Excerpts from a dataset
—————

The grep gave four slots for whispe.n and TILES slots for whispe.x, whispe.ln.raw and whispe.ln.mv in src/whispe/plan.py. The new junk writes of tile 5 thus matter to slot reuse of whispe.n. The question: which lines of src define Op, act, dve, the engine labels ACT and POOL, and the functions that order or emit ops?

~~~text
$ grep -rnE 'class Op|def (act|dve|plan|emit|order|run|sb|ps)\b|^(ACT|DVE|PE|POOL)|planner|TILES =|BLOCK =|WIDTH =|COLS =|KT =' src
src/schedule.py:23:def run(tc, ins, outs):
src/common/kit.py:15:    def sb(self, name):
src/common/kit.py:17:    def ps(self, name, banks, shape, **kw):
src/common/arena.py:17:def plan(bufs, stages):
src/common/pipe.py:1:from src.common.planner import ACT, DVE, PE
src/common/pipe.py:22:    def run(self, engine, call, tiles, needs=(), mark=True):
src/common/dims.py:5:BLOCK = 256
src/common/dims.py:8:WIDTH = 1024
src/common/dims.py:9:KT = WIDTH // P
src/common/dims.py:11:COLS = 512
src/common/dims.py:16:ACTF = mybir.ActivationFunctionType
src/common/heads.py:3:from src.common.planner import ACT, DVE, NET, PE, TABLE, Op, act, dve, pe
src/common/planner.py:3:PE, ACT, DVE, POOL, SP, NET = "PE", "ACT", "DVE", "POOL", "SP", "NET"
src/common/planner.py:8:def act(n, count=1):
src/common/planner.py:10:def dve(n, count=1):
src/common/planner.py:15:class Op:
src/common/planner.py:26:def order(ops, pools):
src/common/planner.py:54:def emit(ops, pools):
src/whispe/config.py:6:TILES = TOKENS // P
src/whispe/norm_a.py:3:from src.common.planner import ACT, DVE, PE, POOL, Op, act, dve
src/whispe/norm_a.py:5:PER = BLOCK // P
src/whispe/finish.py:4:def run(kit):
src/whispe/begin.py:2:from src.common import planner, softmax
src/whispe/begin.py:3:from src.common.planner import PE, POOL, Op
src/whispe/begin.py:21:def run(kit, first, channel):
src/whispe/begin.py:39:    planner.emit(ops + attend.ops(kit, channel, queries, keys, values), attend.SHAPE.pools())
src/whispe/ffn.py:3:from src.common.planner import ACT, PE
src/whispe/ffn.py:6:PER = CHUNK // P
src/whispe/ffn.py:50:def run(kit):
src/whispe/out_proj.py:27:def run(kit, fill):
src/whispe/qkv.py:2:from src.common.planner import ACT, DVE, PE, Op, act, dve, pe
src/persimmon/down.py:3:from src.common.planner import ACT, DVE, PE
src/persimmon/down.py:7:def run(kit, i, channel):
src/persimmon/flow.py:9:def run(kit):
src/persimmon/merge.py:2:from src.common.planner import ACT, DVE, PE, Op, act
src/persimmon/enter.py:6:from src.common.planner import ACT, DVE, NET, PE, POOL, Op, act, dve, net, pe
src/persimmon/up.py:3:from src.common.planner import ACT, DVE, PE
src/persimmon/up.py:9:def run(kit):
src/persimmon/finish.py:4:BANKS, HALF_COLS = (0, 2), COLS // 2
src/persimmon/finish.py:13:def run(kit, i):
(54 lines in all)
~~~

—————

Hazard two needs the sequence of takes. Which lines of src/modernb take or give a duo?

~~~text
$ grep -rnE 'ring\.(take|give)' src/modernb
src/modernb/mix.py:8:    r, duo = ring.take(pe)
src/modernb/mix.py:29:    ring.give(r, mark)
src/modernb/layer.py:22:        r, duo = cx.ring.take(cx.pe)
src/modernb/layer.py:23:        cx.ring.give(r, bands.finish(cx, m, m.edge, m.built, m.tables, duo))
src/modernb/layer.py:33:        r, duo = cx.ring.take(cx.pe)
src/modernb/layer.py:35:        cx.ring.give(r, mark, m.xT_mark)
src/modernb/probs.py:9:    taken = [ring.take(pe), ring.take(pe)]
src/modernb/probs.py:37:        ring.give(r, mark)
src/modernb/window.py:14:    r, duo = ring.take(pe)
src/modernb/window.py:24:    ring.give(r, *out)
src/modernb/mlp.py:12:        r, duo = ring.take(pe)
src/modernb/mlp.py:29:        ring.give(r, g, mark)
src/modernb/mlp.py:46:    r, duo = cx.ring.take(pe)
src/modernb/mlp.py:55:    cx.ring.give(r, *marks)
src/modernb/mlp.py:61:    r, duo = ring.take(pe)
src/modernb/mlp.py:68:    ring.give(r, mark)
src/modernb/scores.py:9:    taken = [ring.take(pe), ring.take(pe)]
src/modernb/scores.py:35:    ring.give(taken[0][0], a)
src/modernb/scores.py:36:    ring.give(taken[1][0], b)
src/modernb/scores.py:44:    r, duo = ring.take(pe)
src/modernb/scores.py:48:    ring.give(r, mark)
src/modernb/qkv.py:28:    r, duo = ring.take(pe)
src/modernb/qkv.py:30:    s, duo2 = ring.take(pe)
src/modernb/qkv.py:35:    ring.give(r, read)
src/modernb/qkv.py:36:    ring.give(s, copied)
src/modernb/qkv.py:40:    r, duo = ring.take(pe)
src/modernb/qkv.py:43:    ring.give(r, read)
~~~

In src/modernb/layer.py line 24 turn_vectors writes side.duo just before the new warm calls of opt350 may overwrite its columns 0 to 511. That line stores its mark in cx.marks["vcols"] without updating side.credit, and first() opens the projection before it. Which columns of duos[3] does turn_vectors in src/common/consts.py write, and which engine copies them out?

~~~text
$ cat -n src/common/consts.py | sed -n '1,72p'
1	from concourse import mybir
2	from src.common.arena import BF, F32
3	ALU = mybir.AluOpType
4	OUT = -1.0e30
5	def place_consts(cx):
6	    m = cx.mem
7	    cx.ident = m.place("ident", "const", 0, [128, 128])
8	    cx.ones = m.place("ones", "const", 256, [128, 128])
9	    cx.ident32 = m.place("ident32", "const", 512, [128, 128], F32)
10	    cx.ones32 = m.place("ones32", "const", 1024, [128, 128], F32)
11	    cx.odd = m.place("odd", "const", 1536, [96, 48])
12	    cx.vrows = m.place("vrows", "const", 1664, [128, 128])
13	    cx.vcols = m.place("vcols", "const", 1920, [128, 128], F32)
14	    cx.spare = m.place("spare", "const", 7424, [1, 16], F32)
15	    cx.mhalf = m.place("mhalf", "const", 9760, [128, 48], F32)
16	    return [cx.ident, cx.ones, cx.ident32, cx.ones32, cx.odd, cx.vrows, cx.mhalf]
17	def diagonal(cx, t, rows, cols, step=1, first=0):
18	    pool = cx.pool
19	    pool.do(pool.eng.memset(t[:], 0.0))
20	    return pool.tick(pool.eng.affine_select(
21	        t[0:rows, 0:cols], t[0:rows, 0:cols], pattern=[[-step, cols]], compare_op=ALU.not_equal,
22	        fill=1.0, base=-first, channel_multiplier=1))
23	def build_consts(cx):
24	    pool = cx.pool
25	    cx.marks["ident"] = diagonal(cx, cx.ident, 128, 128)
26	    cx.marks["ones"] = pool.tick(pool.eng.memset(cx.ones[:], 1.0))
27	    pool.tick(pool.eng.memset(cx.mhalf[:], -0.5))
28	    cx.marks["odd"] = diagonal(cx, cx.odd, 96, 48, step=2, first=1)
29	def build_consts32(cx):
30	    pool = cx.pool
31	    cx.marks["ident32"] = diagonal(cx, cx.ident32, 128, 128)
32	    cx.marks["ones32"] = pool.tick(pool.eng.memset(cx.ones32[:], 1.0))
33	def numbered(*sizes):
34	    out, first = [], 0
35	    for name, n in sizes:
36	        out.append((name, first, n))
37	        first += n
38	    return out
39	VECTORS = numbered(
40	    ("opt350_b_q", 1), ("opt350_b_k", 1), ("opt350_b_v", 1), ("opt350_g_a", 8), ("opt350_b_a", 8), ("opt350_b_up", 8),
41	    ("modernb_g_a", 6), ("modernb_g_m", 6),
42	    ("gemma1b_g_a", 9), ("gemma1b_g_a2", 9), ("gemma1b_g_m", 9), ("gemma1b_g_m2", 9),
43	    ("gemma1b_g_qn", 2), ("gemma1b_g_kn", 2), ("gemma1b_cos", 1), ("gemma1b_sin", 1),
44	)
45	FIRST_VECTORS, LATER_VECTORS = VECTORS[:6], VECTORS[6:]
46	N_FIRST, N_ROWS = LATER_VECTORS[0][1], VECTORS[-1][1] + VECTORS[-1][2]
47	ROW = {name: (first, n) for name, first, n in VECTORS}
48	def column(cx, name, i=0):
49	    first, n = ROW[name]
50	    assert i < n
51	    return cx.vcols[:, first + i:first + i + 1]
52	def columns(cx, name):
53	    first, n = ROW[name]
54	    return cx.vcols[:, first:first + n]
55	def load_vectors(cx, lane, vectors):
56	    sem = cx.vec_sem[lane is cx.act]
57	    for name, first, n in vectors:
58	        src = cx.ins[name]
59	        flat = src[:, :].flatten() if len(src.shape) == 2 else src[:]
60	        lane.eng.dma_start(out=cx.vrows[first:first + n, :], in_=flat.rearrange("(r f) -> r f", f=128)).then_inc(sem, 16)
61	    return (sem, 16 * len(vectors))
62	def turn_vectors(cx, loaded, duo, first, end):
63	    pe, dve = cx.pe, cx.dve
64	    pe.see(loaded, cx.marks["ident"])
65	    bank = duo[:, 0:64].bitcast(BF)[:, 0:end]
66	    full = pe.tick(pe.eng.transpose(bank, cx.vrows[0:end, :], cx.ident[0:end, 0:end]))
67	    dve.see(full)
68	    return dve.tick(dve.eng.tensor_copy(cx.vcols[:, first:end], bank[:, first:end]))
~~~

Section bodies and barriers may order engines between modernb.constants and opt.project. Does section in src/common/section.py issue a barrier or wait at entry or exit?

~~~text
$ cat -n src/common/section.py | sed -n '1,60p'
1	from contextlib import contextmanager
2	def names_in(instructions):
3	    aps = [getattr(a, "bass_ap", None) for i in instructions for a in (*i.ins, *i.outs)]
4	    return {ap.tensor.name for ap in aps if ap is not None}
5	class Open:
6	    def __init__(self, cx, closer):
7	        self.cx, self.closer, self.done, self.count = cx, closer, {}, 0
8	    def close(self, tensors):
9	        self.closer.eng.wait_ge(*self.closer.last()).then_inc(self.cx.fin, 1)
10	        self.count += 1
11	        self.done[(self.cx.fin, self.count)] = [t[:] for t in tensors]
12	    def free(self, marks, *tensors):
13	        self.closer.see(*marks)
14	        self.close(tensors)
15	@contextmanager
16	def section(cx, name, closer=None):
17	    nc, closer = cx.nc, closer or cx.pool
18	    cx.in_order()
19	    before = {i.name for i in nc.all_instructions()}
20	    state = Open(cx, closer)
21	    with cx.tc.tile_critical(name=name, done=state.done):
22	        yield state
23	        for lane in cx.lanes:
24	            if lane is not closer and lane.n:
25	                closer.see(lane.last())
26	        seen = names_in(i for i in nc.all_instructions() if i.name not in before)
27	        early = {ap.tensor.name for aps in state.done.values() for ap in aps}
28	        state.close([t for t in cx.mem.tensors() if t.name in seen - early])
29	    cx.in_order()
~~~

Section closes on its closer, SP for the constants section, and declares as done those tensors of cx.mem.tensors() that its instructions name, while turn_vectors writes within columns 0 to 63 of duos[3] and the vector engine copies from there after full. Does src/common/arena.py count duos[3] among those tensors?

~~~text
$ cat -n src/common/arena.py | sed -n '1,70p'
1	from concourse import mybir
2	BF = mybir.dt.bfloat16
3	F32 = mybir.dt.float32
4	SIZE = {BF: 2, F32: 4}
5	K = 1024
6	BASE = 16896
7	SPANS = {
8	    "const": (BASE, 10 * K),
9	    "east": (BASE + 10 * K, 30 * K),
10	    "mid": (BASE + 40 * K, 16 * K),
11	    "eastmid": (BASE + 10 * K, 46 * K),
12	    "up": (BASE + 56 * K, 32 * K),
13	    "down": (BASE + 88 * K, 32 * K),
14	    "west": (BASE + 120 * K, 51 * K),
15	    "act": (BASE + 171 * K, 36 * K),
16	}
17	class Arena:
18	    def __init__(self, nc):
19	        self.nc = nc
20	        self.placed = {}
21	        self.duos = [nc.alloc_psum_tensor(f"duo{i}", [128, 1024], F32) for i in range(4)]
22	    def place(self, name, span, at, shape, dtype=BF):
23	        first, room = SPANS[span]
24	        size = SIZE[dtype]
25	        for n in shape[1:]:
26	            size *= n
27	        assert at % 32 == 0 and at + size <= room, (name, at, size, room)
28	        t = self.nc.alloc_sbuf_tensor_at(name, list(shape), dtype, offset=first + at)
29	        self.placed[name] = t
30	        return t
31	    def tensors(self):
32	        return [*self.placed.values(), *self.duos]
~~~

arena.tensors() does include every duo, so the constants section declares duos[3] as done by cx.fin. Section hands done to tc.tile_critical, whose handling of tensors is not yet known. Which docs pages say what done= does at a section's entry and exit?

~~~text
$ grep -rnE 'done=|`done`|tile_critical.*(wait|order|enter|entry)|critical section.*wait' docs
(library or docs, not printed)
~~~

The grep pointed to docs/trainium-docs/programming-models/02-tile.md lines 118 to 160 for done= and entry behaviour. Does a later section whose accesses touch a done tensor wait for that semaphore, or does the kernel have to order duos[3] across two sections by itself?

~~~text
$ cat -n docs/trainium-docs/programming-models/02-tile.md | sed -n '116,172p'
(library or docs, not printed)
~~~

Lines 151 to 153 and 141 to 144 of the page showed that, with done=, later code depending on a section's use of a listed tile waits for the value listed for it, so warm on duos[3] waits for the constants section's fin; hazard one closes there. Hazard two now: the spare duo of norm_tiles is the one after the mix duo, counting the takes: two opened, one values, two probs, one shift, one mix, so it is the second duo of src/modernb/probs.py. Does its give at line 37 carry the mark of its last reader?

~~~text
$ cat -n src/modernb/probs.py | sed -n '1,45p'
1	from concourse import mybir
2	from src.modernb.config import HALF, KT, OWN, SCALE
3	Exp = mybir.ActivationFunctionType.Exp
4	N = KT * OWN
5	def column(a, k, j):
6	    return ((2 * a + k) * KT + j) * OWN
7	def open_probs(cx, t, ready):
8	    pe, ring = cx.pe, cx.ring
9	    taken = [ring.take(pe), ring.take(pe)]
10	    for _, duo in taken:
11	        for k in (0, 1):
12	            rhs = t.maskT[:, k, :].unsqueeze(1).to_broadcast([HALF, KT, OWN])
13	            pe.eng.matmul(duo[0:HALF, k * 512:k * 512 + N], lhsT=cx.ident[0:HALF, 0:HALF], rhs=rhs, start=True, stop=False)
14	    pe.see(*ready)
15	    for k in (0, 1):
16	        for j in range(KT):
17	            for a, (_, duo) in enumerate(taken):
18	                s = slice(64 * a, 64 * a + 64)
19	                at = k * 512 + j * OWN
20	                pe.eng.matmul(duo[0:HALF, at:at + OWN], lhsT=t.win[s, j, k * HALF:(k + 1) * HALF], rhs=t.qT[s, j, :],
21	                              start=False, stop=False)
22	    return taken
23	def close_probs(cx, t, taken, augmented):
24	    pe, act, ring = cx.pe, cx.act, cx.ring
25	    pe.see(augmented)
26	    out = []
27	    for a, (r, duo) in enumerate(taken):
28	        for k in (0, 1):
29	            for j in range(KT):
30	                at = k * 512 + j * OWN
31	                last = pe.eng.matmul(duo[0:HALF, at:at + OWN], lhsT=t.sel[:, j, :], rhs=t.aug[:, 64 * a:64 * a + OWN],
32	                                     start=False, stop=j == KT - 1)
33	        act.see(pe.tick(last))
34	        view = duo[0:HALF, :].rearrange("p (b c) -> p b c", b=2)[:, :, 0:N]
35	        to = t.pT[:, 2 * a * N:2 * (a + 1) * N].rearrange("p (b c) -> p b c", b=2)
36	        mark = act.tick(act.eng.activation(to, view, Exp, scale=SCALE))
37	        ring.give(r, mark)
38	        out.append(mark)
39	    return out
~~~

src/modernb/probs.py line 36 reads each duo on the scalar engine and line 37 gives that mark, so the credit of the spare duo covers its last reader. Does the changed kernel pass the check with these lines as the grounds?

—————

**Work order:**
Report the number of lines in the entries where the word "matmul" occurs, and add nothing else.

**Output for this exercise:**
3